» **What is needed**:
Below are entries. Reproduce exactly the lines between the line holding "- DVE loses" and the line holding "waits on one", inclusive, and only those.

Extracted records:
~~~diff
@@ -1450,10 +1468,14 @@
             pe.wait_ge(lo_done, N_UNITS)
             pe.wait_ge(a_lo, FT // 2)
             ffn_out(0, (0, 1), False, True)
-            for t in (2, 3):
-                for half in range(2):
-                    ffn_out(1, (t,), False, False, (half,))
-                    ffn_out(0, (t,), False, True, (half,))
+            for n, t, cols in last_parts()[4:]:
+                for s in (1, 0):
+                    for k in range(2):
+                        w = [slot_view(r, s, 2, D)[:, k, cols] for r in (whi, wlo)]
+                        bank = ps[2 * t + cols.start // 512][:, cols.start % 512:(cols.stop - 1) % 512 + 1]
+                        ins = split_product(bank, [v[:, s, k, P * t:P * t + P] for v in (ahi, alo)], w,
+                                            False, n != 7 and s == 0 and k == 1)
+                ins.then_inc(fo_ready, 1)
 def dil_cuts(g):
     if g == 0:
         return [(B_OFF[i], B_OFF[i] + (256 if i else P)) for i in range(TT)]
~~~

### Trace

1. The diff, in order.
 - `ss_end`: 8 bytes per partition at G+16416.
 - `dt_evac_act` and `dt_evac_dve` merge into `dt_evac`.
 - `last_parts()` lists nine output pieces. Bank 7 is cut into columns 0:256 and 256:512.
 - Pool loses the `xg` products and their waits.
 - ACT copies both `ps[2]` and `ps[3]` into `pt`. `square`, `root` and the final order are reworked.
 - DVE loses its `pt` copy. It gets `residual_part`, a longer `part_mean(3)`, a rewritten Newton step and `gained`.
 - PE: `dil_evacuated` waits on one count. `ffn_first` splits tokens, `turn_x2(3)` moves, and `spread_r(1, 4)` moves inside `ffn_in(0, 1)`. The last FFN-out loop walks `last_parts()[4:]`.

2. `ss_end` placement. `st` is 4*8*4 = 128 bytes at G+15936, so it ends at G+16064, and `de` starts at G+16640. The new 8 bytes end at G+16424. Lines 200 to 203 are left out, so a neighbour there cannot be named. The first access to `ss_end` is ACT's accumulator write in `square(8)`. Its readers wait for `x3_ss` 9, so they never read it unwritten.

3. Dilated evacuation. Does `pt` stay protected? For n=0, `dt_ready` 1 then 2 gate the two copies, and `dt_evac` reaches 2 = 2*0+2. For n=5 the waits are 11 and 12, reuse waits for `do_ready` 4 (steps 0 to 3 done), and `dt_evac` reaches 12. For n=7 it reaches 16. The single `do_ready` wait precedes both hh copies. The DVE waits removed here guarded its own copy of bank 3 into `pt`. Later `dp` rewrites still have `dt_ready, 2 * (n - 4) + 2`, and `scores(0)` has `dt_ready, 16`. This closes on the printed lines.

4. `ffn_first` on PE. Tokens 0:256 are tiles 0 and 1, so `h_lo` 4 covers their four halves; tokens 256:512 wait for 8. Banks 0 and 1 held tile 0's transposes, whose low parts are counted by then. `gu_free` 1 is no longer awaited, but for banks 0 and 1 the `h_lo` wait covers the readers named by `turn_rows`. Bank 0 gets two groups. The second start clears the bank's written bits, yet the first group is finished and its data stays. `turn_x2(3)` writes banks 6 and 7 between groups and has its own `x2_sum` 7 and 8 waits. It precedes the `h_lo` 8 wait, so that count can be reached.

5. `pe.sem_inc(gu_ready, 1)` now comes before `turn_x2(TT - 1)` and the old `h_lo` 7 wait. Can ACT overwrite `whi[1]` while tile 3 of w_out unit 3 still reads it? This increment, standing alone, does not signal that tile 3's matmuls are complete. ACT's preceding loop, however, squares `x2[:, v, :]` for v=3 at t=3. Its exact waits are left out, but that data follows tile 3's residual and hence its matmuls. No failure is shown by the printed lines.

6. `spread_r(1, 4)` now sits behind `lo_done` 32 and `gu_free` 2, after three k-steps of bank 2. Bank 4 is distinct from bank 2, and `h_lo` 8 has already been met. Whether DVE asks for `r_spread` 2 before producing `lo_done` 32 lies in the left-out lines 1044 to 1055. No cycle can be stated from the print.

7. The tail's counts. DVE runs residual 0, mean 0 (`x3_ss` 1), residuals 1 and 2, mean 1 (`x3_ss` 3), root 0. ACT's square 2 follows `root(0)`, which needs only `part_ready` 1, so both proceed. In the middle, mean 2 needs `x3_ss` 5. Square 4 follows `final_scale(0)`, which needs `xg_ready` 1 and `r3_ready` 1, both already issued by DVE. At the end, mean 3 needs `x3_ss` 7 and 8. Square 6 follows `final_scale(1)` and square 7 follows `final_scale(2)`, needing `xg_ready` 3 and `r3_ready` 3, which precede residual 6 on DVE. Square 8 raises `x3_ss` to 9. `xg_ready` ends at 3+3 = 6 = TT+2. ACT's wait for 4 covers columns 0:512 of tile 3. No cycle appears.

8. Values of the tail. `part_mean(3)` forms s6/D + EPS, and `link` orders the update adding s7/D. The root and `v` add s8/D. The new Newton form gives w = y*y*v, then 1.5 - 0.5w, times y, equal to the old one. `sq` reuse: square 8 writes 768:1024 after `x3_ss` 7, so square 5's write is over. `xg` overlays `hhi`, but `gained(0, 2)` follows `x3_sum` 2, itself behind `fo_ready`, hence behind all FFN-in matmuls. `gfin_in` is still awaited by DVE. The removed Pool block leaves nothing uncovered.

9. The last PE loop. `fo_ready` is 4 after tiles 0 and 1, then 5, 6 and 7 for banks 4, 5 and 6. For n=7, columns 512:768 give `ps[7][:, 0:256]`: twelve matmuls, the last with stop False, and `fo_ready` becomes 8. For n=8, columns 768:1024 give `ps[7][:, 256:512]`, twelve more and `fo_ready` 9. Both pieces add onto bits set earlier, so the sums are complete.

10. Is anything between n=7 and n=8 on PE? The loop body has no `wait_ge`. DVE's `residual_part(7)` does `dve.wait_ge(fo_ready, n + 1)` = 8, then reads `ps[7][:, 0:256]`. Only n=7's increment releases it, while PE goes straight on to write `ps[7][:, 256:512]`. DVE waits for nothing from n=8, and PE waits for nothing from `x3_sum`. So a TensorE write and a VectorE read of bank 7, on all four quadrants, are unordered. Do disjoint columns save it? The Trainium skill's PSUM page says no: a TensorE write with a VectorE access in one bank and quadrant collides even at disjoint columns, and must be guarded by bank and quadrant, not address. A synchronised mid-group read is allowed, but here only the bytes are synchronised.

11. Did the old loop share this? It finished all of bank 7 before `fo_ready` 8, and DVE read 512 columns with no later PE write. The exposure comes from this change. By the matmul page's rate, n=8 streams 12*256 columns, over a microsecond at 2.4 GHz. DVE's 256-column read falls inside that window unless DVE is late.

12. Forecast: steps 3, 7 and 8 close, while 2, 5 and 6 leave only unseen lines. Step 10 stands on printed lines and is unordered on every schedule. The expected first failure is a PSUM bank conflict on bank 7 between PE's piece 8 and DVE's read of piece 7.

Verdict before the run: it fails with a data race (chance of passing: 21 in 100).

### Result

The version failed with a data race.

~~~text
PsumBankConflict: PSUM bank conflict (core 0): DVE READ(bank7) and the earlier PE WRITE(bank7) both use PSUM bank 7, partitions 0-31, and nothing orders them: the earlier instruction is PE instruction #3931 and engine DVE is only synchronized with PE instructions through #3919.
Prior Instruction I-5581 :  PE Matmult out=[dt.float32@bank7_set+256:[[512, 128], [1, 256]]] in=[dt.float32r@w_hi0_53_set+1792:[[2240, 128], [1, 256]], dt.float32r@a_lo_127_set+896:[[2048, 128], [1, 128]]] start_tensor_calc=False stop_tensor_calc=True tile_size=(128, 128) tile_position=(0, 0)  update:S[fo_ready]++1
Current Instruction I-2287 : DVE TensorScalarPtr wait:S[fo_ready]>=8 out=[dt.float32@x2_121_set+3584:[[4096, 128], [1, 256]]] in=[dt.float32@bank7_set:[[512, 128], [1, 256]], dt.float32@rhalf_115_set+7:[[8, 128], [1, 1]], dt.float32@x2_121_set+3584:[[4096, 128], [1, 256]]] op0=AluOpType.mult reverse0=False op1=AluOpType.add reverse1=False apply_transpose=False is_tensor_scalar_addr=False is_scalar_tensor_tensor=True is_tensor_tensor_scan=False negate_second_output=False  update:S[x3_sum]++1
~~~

» **Exercise response**:
 - DVE loses its `pt` copy. It gets `residual_part`, a longer `part_mean(3)`, a rewritten Newton step and `gained`.
 - PE: `dil_evacuated` waits on one count. `ffn_first` splits tokens, `turn_x2(3)` moves, and `spread_r(1, 4)` moves inside `ffn_in(0, 1)`. The last FFN-out loop walks `last_parts()[4:]`.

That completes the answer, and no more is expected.